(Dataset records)
- - - - - - -

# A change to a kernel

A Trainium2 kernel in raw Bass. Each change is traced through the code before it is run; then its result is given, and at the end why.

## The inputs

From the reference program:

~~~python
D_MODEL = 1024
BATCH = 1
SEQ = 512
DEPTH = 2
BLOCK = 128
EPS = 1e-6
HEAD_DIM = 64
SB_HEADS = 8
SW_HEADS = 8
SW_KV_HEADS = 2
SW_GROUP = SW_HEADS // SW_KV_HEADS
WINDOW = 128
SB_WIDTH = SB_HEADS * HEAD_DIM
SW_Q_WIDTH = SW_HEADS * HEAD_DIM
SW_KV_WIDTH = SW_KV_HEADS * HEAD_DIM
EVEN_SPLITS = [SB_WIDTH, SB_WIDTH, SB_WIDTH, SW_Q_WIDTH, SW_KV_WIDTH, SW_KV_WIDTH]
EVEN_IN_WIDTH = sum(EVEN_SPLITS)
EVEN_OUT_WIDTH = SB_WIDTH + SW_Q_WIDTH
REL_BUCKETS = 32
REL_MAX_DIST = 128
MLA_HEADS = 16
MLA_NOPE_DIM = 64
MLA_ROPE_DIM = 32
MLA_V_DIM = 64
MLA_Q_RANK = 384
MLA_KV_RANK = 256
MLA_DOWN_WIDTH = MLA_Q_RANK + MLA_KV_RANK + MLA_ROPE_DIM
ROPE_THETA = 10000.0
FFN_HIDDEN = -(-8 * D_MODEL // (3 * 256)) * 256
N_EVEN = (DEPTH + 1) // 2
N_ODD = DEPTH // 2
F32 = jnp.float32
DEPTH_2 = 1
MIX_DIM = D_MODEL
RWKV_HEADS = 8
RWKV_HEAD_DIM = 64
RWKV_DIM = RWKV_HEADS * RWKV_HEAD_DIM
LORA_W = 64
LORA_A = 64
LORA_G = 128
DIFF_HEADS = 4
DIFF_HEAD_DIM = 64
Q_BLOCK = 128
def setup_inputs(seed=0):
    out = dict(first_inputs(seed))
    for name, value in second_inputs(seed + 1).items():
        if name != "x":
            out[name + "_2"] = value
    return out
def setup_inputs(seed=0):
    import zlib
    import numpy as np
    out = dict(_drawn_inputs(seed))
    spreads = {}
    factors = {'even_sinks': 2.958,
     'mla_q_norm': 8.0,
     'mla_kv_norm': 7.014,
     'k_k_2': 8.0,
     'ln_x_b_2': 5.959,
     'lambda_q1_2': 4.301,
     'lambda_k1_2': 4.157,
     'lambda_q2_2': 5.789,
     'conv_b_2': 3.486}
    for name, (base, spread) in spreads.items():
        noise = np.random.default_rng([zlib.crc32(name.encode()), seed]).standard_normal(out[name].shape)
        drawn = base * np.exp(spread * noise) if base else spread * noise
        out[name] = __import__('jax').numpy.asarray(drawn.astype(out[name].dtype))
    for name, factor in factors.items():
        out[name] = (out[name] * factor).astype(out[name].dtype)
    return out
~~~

- - - - - - -

#### EXERCISE OBJECTIVE
Take the lines above from the first through the one containing "N_ODD = DEPTH // 2" and reproduce them exactly; include nothing else.

#### YOUR SOLUTION
# A change to a kernel

A Trainium2 kernel in raw Bass. Each change is traced through the code before it is run; then its result is given, and at the end why.

## The inputs

From the reference program:

~~~python
D_MODEL = 1024
BATCH = 1
SEQ = 512
DEPTH = 2
BLOCK = 128
EPS = 1e-6
HEAD_DIM = 64
SB_HEADS = 8
SW_HEADS = 8
SW_KV_HEADS = 2
SW_GROUP = SW_HEADS // SW_KV_HEADS
WINDOW = 128
SB_WIDTH = SB_HEADS * HEAD_DIM
SW_Q_WIDTH = SW_HEADS * HEAD_DIM
SW_KV_WIDTH = SW_KV_HEADS * HEAD_DIM
EVEN_SPLITS = [SB_WIDTH, SB_WIDTH, SB_WIDTH, SW_Q_WIDTH, SW_KV_WIDTH, SW_KV_WIDTH]
EVEN_IN_WIDTH = sum(EVEN_SPLITS)
EVEN_OUT_WIDTH = SB_WIDTH + SW_Q_WIDTH
REL_BUCKETS = 32
REL_MAX_DIST = 128
MLA_HEADS = 16
MLA_NOPE_DIM = 64
MLA_ROPE_DIM = 32
MLA_V_DIM = 64
MLA_Q_RANK = 384
MLA_KV_RANK = 256
MLA_DOWN_WIDTH = MLA_Q_RANK + MLA_KV_RANK + MLA_ROPE_DIM
ROPE_THETA = 10000.0
FFN_HIDDEN = -(-8 * D_MODEL // (3 * 256)) * 256
N_EVEN = (DEPTH + 1) // 2
N_ODD = DEPTH // 2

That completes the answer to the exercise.